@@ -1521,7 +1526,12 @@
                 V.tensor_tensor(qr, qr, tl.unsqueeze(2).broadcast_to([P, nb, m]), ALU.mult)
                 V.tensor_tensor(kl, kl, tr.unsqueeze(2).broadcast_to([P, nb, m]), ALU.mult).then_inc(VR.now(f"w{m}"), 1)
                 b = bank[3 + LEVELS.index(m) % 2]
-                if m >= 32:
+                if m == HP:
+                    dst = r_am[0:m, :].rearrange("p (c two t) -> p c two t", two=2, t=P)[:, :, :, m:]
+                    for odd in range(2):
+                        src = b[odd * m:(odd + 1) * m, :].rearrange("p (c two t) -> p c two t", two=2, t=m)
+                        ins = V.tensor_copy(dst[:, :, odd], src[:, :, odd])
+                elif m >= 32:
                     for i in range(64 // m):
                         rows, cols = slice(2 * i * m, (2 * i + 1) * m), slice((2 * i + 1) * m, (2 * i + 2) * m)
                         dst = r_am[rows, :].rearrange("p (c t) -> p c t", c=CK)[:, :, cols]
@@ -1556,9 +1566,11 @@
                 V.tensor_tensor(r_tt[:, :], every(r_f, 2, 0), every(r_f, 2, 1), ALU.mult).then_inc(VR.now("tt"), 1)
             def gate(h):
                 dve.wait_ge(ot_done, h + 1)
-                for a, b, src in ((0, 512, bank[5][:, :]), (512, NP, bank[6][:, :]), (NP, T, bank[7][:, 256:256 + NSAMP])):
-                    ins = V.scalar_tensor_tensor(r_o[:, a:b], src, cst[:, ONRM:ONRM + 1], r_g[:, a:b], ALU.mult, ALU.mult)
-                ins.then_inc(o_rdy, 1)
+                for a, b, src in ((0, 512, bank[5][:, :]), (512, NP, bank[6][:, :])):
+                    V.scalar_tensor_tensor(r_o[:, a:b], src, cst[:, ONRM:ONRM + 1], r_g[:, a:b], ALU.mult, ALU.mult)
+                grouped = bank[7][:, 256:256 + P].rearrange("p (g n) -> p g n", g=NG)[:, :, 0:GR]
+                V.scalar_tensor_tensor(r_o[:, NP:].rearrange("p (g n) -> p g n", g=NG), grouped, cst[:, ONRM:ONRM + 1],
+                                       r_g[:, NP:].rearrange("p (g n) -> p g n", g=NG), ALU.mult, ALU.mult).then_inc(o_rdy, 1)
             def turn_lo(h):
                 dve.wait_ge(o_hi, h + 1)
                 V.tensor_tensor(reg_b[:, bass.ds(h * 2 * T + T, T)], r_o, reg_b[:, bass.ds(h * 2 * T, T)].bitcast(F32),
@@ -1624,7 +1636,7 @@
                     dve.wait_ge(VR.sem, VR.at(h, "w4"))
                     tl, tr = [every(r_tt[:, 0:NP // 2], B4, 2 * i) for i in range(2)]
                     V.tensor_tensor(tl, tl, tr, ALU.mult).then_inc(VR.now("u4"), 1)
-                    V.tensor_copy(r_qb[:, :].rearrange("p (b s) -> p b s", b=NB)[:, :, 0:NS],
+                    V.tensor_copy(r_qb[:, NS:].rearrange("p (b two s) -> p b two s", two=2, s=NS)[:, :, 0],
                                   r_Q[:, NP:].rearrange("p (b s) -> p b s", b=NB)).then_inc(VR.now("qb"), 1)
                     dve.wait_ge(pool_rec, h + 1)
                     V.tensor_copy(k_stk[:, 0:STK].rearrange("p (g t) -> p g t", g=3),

** EXERCISE DESCRIPTION **
Reproduce the data exactly, omitting nothing.

** RESULT **
@@ -1521,7 +1526,12 @@
                 V.tensor_tensor(qr, qr, tl.unsqueeze(2).broadcast_to([P, nb, m]), ALU.mult)
                 V.tensor_tensor(kl, kl, tr.unsqueeze(2).broadcast_to([P, nb, m]), ALU.mult).then_inc(VR.now(f"w{m}"), 1)
                 b = bank[3 + LEVELS.index(m) % 2]
-                if m >= 32:
+                if m == HP:
+                    dst = r_am[0:m, :].rearrange("p (c two t) -> p c two t", two=2, t=P)[:, :, :, m:]
+                    for odd in range(2):
+                        src = b[odd * m:(odd + 1) * m, :].rearrange("p (c two t) -> p c two t", two=2, t=m)
+                        ins = V.tensor_copy(dst[:, :, odd], src[:, :, odd])
+                elif m >= 32:
                     for i in range(64 // m):
                         rows, cols = slice(2 * i * m, (2 * i + 1) * m), slice((2 * i + 1) * m, (2 * i + 2) * m)
                         dst = r_am[rows, :].rearrange("p (c t) -> p c t", c=CK)[:, :, cols]
@@ -1556,9 +1566,11 @@
                 V.tensor_tensor(r_tt[:, :], every(r_f, 2, 0), every(r_f, 2, 1), ALU.mult).then_inc(VR.now("tt"), 1)
             def gate(h):
                 dve.wait_ge(ot_done, h + 1)
-                for a, b, src in ((0, 512, bank[5][:, :]), (512, NP, bank[6][:, :]), (NP, T, bank[7][:, 256:256 + NSAMP])):
-                    ins = V.scalar_tensor_tensor(r_o[:, a:b], src, cst[:, ONRM:ONRM + 1], r_g[:, a:b], ALU.mult, ALU.mult)
-                ins.then_inc(o_rdy, 1)
+                for a, b, src in ((0, 512, bank[5][:, :]), (512, NP, bank[6][:, :])):
+                    V.scalar_tensor_tensor(r_o[:, a:b], src, cst[:, ONRM:ONRM + 1], r_g[:, a:b], ALU.mult, ALU.mult)
+                grouped = bank[7][:, 256:256 + P].rearrange("p (g n) -> p g n", g=NG)[:, :, 0:GR]
+                V.scalar_tensor_tensor(r_o[:, NP:].rearrange("p (g n) -> p g n", g=NG), grouped, cst[:, ONRM:ONRM + 1],
+                                       r_g[:, NP:].rearrange("p (g n) -> p g n", g=NG), ALU.mult, ALU.mult).then_inc(o_rdy, 1)
             def turn_lo(h):
                 dve.wait_ge(o_hi, h + 1)
                 V.tensor_tensor(reg_b[:, bass.ds(h * 2 * T + T, T)], r_o, reg_b[:, bass.ds(h * 2 * T, T)].bitcast(F32),
@@ -1624,7 +1636,7 @@
                     dve.wait_ge(VR.sem, VR.at(h, "w4"))
                     tl, tr = [every(r_tt[:, 0:NP // 2], B4, 2 * i) for i in range(2)]
                     V.tensor_tensor(tl, tl, tr, ALU.mult).then_inc(VR.now("u4"), 1)
-                    V.tensor_copy(r_qb[:, :].rearrange("p (b s) -> p b s", b=NB)[:, :, 0:NS],
+                    V.tensor_copy(r_qb[:, NS:].rearrange("p (b two s) -> p b two s", two=2, s=NS)[:, :, 0],
                                   r_Q[:, NP:].rearrange("p (b s) -> p b s", b=NB)).then_inc(VR.now("qb"), 1)
                     dve.wait_ge(pool_rec, h + 1)
                     V.tensor_copy(k_stk[:, 0:STK].rearrange("p (g t) -> p g t", g=3),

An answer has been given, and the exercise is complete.